++++ EXERCISE MATERIAL
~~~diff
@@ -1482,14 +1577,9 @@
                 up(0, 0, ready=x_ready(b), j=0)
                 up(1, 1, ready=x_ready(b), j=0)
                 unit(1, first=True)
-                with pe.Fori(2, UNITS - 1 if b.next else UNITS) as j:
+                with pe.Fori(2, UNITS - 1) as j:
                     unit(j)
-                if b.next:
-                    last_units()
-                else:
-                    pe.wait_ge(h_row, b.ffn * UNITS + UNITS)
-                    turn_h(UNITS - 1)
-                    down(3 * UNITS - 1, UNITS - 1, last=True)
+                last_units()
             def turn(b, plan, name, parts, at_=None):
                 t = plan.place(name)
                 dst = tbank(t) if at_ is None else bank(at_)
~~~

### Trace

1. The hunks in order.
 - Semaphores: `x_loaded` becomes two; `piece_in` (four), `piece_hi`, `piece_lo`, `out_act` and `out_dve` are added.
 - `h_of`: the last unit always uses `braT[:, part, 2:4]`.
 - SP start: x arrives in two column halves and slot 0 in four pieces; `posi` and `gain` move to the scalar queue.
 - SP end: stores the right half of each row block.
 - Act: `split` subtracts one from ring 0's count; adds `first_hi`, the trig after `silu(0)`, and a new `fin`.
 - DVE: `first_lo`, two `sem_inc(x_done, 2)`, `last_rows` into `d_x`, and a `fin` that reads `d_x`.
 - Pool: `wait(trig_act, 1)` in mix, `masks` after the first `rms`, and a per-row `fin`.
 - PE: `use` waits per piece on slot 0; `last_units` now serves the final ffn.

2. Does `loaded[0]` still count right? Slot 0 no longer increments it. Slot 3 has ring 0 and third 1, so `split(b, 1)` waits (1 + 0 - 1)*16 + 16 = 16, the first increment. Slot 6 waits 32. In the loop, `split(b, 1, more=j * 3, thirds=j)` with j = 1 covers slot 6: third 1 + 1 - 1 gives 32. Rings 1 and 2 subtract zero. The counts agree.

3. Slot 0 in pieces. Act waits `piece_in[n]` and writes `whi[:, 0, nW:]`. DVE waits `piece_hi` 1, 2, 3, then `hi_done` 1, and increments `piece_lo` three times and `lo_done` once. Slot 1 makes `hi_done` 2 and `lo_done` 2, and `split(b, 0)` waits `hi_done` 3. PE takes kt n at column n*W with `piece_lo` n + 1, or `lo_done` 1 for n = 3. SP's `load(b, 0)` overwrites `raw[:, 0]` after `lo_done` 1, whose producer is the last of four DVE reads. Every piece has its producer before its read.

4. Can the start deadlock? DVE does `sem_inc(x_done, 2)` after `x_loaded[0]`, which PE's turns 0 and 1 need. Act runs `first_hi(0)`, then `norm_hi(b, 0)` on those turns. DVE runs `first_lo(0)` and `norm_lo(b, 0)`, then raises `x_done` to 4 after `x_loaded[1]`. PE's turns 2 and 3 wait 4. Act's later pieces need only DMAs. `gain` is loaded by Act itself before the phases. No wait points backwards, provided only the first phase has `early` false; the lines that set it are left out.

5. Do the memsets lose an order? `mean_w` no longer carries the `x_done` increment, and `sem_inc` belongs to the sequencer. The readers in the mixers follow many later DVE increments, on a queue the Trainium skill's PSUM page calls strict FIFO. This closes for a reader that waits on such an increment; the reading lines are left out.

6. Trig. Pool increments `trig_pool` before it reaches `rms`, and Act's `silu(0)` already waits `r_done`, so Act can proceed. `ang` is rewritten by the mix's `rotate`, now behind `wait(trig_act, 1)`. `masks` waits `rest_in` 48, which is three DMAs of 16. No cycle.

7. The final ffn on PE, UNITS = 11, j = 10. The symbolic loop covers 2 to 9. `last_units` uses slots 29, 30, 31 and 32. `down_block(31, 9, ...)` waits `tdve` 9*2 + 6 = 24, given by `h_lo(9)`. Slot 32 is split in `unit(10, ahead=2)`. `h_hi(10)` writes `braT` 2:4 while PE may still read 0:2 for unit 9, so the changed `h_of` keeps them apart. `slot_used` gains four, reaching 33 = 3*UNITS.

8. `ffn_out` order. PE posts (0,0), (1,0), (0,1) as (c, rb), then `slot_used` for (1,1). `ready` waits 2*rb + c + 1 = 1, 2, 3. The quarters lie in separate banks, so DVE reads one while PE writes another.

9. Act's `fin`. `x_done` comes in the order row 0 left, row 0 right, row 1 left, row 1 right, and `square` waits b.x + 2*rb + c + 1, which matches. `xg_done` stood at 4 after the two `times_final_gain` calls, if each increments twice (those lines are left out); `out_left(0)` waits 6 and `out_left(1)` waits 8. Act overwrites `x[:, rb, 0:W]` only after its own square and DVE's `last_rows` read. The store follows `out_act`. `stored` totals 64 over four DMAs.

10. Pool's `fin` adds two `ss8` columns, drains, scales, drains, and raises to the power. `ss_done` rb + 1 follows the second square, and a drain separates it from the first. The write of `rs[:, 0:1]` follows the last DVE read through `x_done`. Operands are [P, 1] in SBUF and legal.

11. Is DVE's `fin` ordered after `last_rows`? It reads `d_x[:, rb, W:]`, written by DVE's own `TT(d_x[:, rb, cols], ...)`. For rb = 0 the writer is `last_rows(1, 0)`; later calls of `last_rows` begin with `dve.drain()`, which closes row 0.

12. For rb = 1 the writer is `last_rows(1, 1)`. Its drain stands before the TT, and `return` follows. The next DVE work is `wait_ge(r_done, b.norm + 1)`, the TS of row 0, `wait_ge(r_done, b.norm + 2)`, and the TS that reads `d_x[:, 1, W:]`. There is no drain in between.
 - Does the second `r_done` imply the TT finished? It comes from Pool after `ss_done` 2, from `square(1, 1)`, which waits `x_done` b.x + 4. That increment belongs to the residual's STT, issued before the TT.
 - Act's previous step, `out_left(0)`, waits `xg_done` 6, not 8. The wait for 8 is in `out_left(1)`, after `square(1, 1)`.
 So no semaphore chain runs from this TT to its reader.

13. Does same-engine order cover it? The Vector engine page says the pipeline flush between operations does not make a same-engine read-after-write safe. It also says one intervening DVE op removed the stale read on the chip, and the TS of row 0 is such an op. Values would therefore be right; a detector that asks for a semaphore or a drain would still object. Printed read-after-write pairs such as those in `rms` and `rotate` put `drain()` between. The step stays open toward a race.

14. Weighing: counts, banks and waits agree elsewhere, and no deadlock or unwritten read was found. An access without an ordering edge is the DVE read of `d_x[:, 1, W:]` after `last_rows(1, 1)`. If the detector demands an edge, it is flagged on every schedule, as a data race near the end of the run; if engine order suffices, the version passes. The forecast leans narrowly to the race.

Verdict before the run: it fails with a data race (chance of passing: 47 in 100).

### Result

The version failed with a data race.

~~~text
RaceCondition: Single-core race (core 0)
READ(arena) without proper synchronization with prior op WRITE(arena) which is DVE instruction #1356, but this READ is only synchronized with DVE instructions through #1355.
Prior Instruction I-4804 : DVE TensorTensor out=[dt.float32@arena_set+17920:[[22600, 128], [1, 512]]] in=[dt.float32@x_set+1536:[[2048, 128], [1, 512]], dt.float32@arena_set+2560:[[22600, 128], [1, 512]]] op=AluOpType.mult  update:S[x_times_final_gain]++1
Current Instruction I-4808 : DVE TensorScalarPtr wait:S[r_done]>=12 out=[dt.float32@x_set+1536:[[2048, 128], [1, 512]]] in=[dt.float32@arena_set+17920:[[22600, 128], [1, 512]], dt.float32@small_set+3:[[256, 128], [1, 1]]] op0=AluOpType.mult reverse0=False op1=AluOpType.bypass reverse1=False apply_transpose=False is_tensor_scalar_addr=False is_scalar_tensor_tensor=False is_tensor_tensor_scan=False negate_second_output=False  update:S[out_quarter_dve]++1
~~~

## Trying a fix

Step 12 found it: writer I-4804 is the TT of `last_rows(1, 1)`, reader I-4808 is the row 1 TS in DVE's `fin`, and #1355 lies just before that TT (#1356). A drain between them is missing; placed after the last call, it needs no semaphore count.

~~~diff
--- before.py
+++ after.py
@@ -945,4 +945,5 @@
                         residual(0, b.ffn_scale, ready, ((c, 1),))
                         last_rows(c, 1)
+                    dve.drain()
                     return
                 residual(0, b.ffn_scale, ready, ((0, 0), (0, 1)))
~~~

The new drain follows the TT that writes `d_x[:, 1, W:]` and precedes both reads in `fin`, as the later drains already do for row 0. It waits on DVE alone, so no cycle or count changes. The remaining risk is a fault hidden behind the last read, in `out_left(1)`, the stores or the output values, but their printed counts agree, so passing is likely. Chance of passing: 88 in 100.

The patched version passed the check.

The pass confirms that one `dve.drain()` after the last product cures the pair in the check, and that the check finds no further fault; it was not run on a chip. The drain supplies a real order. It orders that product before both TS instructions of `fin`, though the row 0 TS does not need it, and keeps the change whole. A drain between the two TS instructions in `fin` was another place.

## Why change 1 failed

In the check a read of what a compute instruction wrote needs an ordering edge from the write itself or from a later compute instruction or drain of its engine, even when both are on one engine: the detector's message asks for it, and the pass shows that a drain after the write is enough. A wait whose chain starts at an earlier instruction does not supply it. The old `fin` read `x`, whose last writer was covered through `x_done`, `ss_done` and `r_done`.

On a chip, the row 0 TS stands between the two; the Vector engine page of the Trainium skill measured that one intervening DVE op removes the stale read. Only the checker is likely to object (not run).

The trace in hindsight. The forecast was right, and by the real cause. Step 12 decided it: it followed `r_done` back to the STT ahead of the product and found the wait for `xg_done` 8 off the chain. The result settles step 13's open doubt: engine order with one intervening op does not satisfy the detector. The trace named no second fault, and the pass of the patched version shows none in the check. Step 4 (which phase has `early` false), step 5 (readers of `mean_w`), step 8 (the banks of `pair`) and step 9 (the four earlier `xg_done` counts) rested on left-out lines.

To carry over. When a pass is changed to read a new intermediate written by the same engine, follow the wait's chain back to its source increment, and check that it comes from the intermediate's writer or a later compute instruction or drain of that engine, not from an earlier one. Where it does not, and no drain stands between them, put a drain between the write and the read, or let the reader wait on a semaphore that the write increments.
++++++++
The expected answer is one number: how many lines above contain "silu".

2